Required work: Somewhere below, one line contains "# Attention in" and a later line contains "## The diff under test". Output those two lines and everything between them exactly, and nothing else.

Exercise input:

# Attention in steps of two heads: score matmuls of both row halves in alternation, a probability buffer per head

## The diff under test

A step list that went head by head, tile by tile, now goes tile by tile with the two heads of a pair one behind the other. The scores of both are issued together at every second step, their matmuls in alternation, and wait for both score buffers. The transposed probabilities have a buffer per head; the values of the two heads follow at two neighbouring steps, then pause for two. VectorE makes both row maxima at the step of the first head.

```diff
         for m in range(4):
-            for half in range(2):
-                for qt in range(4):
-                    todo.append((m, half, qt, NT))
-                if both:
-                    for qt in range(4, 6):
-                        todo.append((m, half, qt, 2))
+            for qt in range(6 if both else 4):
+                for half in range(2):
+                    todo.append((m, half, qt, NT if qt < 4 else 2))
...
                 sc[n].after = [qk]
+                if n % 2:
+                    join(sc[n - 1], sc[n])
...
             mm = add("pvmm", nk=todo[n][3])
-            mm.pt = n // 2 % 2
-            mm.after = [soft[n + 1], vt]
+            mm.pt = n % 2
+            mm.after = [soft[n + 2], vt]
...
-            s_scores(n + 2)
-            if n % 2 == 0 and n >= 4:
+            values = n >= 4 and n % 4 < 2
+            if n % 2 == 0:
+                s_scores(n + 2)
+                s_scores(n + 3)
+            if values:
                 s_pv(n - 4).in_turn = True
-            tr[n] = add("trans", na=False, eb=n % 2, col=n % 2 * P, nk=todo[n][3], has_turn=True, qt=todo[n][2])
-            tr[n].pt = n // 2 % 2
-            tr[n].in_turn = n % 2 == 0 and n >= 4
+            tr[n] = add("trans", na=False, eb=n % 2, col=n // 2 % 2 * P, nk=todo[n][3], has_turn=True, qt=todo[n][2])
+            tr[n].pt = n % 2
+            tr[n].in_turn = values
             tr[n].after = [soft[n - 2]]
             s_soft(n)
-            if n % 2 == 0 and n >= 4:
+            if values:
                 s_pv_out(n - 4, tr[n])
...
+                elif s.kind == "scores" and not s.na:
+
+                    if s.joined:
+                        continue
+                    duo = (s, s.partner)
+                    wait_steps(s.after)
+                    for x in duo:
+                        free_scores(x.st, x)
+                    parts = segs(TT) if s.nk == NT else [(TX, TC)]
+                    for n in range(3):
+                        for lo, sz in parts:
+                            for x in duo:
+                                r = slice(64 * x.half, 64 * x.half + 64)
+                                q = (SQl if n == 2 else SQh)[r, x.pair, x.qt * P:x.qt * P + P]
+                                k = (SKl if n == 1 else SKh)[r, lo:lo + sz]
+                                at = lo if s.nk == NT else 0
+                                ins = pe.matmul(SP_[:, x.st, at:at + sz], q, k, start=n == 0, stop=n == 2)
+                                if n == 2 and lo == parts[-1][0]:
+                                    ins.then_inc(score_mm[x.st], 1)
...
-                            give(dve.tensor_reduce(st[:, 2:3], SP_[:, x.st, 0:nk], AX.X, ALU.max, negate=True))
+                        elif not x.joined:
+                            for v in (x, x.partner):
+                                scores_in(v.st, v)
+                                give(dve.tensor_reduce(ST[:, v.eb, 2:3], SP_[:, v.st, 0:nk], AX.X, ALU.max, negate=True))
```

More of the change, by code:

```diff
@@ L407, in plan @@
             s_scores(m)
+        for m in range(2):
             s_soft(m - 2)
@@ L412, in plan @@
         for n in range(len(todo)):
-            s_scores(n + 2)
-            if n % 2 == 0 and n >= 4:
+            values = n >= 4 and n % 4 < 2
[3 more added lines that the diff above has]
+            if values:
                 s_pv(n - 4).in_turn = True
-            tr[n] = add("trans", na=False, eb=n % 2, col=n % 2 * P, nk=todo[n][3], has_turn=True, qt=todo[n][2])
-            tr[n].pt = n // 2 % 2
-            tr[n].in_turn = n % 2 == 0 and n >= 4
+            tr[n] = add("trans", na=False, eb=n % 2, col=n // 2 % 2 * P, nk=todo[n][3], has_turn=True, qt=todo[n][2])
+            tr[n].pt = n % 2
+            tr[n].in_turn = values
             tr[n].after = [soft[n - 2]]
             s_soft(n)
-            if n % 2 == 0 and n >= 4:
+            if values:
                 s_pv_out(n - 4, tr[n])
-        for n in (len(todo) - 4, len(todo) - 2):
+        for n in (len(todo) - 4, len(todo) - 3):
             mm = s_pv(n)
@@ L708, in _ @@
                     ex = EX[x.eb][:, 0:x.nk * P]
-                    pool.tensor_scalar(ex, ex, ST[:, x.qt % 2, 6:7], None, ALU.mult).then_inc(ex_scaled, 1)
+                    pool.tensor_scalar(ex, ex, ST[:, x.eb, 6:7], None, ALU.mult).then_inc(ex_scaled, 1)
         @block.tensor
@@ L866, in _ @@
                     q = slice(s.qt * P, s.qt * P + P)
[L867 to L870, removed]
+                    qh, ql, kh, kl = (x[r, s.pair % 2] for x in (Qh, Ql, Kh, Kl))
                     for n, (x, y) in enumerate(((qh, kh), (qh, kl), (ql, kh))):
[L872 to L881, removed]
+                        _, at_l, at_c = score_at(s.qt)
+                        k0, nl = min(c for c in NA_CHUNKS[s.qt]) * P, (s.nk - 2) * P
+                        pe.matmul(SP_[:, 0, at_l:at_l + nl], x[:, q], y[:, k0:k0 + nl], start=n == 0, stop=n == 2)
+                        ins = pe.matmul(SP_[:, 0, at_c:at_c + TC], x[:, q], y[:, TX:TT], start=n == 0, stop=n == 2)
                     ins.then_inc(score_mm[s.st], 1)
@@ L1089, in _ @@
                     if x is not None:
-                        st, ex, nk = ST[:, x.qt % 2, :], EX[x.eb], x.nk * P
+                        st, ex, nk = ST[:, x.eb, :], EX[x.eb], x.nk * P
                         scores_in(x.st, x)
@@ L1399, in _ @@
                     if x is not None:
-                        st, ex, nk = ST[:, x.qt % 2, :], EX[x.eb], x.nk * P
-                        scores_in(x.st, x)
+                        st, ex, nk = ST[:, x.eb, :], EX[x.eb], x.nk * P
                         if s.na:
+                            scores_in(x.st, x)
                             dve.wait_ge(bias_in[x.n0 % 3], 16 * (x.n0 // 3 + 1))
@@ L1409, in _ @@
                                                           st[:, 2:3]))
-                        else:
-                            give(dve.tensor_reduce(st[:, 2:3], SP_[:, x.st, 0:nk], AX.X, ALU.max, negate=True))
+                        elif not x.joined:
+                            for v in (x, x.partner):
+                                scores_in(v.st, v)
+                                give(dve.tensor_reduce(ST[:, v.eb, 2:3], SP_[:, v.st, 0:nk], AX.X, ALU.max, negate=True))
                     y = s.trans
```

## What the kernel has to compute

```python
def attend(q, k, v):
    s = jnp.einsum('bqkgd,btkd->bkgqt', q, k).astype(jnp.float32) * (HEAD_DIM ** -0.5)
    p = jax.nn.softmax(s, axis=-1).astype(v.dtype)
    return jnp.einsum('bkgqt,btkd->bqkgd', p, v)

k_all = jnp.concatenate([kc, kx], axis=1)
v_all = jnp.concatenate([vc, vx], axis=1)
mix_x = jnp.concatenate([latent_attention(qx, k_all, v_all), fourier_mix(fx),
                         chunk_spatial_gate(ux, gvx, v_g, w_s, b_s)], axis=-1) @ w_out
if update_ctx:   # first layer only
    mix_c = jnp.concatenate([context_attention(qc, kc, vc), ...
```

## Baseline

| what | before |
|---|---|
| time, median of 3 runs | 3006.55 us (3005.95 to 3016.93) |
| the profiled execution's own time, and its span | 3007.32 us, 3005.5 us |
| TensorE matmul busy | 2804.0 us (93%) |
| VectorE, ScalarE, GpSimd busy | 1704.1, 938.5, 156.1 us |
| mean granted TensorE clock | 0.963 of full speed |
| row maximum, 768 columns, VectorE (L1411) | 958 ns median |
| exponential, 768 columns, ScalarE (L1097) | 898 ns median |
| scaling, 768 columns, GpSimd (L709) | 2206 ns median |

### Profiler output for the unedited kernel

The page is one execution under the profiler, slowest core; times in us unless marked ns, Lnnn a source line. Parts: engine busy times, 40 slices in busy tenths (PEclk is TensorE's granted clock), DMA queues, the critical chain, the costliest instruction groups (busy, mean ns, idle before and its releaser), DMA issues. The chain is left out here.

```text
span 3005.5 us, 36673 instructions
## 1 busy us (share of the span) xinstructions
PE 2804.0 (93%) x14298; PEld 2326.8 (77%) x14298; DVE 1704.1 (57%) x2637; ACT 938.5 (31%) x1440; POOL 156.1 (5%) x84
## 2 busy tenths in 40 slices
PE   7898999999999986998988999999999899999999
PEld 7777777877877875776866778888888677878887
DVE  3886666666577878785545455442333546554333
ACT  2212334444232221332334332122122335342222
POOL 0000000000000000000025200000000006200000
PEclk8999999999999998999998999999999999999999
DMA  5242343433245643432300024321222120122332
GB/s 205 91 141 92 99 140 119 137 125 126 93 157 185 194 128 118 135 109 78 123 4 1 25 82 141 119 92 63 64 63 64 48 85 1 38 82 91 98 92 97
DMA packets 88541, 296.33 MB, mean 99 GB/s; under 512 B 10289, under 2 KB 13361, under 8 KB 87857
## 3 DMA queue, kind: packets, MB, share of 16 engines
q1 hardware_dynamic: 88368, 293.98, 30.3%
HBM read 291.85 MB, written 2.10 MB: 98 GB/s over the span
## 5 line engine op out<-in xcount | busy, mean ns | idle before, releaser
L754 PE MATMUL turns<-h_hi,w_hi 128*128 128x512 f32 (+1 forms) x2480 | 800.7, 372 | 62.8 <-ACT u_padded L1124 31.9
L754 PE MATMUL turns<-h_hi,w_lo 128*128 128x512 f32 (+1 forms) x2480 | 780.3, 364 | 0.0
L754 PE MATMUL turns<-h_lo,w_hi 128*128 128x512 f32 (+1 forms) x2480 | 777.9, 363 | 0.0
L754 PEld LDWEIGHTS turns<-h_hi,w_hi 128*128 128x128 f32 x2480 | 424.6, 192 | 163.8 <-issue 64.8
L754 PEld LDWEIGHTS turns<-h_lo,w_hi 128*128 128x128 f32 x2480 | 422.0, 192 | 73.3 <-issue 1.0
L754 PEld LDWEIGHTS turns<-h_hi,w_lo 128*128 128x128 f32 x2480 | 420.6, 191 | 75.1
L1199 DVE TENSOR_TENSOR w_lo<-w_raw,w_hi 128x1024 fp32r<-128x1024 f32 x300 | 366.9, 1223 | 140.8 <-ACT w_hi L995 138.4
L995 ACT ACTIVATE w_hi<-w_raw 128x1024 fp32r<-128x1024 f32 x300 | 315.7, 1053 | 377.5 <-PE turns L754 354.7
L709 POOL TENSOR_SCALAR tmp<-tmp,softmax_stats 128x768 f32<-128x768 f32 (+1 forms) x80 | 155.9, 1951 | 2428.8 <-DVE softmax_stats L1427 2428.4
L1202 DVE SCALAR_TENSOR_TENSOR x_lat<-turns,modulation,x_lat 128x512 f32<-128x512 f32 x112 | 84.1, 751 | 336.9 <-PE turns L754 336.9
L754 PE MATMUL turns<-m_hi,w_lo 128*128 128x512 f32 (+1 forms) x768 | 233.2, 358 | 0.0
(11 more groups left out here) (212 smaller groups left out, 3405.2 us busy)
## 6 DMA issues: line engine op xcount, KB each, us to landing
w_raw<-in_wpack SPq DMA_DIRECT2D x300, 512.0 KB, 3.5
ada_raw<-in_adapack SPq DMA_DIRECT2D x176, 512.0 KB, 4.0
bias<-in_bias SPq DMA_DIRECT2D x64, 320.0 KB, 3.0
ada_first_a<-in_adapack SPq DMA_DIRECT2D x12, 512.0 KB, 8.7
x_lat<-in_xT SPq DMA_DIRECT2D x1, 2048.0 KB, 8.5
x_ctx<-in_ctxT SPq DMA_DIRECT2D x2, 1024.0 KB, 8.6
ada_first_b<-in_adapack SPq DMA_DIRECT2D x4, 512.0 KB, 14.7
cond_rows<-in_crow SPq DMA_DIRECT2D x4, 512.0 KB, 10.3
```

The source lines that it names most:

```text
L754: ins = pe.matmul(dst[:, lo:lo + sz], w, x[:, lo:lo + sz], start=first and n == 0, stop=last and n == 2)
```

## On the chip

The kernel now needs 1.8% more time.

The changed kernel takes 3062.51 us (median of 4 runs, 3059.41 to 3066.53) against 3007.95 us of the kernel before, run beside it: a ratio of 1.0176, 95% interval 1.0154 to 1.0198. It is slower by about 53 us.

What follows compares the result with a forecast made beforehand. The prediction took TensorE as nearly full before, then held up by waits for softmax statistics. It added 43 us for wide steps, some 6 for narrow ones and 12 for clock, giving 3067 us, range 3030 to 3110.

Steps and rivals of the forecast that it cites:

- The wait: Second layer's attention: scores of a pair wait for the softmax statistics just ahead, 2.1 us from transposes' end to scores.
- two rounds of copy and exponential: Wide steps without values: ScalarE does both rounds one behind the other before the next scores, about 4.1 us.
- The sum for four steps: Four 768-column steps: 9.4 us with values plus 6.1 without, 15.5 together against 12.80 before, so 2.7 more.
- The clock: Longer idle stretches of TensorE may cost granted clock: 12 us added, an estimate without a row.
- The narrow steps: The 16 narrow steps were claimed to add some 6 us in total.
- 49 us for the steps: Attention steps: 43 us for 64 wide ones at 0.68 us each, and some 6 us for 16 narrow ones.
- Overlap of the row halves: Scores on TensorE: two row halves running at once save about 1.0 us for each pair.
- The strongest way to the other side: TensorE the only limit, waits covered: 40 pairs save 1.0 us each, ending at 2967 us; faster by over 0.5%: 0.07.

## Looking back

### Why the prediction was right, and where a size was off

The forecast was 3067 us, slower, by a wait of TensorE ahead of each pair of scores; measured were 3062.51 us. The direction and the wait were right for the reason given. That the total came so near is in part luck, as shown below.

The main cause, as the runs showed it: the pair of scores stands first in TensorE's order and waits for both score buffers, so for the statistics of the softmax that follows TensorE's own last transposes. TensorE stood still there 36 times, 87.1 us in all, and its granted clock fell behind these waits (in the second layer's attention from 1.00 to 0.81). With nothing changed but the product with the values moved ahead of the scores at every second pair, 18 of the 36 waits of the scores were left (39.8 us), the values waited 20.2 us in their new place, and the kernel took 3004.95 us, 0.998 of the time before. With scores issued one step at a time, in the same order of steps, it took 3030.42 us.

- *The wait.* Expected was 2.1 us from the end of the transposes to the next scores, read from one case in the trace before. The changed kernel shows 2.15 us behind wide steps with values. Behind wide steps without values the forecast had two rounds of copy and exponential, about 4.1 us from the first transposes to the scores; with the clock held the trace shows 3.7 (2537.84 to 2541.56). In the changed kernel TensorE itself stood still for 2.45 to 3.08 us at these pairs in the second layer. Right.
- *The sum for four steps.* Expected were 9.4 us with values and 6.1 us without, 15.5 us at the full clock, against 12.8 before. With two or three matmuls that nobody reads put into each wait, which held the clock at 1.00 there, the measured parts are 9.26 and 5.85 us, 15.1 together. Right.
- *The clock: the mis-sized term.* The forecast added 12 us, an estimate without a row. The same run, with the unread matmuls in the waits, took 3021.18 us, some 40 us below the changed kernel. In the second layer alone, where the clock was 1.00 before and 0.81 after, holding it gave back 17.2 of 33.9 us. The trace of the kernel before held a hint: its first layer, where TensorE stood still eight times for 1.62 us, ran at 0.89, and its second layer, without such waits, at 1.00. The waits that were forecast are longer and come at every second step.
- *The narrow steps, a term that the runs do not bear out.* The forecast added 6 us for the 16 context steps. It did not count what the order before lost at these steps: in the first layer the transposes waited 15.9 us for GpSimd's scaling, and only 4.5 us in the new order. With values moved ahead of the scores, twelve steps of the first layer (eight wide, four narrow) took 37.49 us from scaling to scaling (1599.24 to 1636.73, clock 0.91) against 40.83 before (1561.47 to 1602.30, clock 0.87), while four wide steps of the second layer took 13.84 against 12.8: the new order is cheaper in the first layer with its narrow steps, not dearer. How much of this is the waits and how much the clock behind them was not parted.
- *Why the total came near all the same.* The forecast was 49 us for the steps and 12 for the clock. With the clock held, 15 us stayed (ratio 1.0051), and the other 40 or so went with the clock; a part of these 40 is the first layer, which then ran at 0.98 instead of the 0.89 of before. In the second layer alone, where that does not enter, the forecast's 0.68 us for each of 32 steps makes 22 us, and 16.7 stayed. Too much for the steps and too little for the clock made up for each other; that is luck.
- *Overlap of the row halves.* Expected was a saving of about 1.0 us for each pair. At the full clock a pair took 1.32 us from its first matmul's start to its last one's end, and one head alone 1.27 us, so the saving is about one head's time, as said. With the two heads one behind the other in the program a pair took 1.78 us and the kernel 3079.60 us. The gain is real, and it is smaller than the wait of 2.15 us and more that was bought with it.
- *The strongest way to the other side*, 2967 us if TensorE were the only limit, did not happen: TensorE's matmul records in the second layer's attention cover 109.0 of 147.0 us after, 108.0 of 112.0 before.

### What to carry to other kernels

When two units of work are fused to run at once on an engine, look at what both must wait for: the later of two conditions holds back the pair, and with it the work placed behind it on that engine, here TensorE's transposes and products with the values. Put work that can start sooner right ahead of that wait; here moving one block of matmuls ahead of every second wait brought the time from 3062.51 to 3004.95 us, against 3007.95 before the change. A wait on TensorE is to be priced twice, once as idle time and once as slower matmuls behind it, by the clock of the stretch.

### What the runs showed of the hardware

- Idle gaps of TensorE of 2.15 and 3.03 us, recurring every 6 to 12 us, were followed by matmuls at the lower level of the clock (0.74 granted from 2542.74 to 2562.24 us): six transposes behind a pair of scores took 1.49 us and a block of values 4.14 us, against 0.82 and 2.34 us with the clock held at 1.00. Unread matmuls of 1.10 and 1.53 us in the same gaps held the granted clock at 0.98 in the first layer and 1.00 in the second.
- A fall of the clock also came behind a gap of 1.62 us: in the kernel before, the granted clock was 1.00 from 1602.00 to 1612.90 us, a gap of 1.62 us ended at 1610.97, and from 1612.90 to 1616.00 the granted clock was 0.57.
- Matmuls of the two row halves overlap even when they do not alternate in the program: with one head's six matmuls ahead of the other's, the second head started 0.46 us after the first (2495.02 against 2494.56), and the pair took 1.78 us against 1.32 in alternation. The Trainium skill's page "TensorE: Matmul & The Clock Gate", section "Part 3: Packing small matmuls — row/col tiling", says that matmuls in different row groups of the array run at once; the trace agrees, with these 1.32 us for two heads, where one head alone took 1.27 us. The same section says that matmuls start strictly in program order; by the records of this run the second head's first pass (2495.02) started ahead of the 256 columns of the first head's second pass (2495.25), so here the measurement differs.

--

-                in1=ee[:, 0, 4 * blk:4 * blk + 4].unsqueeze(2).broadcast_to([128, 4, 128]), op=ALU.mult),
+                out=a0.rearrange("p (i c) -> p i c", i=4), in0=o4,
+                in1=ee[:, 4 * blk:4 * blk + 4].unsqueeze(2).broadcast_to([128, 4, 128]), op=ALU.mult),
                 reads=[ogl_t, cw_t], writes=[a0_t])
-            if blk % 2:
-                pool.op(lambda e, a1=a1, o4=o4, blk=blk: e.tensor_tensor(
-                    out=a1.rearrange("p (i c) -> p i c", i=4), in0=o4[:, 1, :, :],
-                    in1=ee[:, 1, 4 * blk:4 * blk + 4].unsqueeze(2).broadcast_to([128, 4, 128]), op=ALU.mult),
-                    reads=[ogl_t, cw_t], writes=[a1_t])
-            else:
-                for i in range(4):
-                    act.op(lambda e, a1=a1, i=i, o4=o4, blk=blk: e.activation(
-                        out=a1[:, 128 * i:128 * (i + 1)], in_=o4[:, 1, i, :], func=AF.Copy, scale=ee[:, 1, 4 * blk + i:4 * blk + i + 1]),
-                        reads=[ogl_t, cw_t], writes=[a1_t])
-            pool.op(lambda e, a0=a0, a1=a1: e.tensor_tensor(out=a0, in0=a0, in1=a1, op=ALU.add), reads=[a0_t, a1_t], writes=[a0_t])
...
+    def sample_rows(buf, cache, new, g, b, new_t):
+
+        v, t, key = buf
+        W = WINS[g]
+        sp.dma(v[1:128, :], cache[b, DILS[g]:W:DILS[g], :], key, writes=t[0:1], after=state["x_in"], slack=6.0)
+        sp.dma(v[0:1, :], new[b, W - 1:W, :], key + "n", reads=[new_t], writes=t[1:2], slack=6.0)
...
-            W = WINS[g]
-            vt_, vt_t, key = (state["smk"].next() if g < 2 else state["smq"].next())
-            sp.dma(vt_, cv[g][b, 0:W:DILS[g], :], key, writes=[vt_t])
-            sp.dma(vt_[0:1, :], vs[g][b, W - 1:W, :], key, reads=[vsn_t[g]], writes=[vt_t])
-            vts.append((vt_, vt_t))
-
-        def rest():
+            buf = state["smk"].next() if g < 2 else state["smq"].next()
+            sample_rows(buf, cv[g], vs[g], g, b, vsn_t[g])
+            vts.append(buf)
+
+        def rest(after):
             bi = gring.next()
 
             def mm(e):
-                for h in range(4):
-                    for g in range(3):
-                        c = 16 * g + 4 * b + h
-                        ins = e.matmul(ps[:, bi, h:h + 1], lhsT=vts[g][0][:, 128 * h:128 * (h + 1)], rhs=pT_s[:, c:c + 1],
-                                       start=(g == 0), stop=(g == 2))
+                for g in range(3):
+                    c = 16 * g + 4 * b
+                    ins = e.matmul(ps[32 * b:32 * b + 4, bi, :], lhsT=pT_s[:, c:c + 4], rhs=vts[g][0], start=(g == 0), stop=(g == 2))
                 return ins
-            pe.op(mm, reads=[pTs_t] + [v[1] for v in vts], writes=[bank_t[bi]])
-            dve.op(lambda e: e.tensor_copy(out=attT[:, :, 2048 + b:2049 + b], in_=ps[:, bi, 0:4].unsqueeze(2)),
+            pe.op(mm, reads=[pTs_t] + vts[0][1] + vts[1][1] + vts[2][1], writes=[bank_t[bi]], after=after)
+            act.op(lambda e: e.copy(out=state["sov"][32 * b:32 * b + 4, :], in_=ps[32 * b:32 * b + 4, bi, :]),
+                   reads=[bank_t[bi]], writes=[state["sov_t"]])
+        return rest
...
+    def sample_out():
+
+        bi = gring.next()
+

Solution for this problem:
# Attention in steps of two heads: score matmuls of both row halves in alternation, a probability buffer per head

## The diff under test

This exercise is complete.